◆ Supplied information
§ §
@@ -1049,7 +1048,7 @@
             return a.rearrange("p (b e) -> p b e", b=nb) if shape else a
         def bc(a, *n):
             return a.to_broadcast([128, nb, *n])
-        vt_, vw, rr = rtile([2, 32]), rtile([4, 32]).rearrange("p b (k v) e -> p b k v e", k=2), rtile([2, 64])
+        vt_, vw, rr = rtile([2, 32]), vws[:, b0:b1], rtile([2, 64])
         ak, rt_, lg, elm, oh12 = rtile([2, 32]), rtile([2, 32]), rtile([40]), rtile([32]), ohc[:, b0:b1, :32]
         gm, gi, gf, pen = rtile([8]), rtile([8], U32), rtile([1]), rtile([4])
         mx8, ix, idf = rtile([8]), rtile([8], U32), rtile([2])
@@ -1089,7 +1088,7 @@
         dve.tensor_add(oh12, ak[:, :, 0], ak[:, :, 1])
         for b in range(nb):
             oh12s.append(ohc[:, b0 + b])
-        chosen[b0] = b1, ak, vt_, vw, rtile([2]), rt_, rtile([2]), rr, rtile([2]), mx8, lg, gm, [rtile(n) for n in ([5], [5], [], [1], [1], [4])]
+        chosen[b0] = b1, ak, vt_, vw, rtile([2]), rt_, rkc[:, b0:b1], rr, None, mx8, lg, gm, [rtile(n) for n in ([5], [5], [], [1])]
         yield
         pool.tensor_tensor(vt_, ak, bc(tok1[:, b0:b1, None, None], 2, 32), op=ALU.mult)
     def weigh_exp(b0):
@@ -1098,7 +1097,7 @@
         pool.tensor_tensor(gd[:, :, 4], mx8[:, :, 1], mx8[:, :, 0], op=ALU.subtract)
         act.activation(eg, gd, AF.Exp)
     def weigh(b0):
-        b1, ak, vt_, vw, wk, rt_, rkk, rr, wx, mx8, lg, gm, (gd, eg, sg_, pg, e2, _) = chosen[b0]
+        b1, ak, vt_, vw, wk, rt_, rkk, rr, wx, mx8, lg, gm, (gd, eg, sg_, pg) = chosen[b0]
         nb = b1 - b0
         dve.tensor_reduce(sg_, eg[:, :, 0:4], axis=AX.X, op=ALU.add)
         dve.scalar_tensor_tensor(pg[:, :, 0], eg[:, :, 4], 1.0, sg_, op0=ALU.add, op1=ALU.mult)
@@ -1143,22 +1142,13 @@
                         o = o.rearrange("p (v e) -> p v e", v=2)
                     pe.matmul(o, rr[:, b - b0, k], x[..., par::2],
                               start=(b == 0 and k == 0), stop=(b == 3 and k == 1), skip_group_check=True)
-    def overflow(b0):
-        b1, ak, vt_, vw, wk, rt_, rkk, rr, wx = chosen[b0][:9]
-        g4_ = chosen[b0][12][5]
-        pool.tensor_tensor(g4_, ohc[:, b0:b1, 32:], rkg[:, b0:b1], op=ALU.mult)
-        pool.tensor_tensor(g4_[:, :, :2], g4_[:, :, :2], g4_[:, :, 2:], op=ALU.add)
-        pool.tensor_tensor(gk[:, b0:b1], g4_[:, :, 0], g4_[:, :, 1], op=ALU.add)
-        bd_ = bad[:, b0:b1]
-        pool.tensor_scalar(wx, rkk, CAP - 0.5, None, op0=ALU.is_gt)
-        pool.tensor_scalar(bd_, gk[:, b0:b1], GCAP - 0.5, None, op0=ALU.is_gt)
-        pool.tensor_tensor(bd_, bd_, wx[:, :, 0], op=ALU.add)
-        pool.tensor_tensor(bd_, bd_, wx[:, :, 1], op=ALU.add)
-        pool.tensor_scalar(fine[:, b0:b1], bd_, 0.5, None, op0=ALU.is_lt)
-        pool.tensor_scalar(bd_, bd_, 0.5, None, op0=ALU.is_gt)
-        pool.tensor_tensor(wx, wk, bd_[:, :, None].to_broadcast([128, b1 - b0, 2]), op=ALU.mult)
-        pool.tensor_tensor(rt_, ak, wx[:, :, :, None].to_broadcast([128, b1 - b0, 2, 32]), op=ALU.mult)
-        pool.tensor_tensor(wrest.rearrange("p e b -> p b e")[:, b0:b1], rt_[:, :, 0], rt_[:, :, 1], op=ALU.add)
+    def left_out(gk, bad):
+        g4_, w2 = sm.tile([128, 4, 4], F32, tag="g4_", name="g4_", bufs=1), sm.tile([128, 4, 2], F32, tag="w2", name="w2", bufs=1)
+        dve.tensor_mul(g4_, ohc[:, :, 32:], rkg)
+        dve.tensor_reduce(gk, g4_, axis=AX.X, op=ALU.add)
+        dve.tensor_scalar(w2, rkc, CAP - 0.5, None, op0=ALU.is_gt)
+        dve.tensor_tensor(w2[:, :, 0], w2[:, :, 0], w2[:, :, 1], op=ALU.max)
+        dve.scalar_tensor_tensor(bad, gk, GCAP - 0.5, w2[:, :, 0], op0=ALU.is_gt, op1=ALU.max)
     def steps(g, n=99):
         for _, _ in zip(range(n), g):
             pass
§ §
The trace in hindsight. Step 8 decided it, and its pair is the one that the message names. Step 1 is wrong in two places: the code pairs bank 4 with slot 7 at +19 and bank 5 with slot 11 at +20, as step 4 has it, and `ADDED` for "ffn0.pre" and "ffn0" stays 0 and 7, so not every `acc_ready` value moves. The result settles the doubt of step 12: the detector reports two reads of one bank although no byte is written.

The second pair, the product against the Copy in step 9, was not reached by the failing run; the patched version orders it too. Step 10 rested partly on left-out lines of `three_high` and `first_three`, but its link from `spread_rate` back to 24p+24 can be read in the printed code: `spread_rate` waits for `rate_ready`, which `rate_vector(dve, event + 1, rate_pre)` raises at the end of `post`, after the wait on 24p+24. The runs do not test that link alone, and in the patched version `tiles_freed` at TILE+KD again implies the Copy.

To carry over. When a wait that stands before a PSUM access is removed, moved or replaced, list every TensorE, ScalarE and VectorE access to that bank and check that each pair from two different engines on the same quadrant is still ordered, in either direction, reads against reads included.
§ §
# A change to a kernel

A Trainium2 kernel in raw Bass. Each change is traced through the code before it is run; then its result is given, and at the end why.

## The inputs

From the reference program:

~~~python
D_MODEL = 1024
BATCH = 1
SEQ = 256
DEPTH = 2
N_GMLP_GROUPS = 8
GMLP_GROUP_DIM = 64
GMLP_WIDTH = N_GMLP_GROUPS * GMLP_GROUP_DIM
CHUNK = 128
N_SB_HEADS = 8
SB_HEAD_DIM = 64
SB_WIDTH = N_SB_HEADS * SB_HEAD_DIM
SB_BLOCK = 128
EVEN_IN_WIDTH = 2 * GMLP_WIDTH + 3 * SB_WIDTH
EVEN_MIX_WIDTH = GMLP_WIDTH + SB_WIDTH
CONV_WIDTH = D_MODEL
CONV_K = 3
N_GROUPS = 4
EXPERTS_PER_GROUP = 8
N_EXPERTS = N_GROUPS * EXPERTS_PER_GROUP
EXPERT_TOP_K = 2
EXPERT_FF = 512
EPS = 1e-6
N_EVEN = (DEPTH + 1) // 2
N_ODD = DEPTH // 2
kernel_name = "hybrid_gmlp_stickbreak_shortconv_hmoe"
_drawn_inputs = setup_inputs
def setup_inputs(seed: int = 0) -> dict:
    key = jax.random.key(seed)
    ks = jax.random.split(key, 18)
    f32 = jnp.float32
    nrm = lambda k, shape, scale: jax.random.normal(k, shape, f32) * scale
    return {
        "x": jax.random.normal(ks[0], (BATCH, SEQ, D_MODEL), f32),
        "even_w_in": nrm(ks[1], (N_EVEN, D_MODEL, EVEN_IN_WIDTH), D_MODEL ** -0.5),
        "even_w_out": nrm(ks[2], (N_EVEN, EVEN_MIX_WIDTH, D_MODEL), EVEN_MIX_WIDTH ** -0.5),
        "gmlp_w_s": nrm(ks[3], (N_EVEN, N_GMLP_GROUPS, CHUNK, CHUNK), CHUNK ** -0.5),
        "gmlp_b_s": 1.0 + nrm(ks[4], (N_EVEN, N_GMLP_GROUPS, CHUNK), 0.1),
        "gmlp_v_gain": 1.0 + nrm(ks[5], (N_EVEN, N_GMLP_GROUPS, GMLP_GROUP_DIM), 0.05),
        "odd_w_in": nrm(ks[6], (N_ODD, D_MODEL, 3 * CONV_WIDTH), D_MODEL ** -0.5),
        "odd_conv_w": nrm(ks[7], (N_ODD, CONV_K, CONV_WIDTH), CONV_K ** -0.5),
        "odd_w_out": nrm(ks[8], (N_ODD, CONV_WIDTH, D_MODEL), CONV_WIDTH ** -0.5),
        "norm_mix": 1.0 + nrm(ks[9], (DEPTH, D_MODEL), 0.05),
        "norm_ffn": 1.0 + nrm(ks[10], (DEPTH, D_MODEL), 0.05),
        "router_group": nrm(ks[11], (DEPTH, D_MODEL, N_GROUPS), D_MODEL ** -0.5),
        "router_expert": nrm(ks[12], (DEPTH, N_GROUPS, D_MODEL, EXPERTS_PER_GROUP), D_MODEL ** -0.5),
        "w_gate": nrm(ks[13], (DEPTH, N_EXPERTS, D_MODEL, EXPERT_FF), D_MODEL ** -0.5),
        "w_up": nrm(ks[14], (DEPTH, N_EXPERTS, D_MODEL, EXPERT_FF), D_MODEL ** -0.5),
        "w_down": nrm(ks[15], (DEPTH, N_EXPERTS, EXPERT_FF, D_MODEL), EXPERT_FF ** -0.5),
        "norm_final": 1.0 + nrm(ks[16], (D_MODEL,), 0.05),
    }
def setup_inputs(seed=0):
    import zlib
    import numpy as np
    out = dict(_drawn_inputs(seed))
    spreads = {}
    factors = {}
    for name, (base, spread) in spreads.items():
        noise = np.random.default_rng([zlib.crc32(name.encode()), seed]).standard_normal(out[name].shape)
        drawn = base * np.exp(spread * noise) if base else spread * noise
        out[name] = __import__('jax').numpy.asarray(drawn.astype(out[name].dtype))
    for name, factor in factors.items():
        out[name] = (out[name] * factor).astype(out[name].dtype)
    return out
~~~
§ §
◆ Exercise prompt
Each line holding the word "items" must be pulled from the records.

◆ Written response
    for name, (base, spread) in spreads.items():
    for name, factor in factors.items():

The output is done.